Start of Given entries
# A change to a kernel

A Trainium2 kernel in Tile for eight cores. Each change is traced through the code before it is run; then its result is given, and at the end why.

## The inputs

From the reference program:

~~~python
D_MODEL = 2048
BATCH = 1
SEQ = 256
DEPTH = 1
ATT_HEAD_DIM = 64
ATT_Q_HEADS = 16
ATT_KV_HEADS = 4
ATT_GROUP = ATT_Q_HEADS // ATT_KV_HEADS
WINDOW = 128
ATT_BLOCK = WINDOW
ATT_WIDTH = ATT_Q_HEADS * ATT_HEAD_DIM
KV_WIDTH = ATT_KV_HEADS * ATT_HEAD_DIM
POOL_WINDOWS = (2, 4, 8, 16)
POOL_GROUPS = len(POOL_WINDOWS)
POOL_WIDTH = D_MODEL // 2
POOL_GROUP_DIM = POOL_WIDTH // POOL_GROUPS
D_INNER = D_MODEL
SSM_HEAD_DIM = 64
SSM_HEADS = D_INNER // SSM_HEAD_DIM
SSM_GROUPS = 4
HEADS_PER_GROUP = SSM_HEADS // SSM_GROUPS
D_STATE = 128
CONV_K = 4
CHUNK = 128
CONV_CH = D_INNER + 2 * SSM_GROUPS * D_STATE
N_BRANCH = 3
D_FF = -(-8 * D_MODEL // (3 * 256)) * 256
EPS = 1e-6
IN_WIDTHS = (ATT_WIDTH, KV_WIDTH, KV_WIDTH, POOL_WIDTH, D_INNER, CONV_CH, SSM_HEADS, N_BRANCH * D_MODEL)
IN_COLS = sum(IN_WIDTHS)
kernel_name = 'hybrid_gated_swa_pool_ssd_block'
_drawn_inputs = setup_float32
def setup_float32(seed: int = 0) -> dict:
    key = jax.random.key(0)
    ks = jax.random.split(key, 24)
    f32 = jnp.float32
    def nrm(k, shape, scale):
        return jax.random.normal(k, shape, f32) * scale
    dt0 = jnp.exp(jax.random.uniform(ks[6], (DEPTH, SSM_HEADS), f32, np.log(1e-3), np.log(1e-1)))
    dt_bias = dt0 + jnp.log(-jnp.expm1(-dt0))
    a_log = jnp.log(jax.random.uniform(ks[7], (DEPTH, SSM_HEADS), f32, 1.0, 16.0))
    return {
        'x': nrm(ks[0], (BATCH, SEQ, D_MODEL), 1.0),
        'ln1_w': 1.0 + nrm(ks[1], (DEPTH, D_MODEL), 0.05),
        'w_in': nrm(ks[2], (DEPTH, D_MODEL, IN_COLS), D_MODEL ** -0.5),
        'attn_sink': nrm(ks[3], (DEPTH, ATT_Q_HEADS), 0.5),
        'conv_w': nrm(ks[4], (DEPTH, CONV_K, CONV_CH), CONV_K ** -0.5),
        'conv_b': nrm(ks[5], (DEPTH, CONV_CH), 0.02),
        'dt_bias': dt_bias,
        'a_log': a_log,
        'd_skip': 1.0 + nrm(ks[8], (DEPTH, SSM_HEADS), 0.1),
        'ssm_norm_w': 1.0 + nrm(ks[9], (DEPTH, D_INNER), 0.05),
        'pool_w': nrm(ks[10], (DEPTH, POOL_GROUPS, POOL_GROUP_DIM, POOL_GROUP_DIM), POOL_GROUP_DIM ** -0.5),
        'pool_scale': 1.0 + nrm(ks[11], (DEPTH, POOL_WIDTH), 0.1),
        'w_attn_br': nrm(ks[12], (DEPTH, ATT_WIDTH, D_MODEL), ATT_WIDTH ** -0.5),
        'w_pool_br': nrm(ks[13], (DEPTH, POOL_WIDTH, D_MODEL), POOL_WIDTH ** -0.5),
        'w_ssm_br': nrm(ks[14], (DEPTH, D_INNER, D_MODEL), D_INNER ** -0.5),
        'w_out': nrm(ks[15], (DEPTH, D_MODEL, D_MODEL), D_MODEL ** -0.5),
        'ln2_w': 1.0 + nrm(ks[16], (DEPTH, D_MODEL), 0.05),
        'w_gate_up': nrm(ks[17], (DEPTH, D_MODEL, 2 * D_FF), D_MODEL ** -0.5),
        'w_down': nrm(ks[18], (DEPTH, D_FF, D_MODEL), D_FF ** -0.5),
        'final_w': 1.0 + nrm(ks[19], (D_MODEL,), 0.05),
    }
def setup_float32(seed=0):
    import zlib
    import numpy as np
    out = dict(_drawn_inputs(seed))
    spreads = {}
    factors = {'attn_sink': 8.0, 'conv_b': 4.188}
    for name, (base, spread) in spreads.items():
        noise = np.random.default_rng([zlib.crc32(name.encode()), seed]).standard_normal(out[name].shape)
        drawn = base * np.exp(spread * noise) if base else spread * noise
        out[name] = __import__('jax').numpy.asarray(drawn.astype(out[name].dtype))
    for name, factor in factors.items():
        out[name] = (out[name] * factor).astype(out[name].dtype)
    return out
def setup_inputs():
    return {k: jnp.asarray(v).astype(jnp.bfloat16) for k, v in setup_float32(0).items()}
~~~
End of Given entries
Return all lines from the entries that contain the string "factors".

=== Exercise output ===
    factors = {'attn_sink': 8.0, 'conv_b': 4.188}
    for name, factor in factors.items():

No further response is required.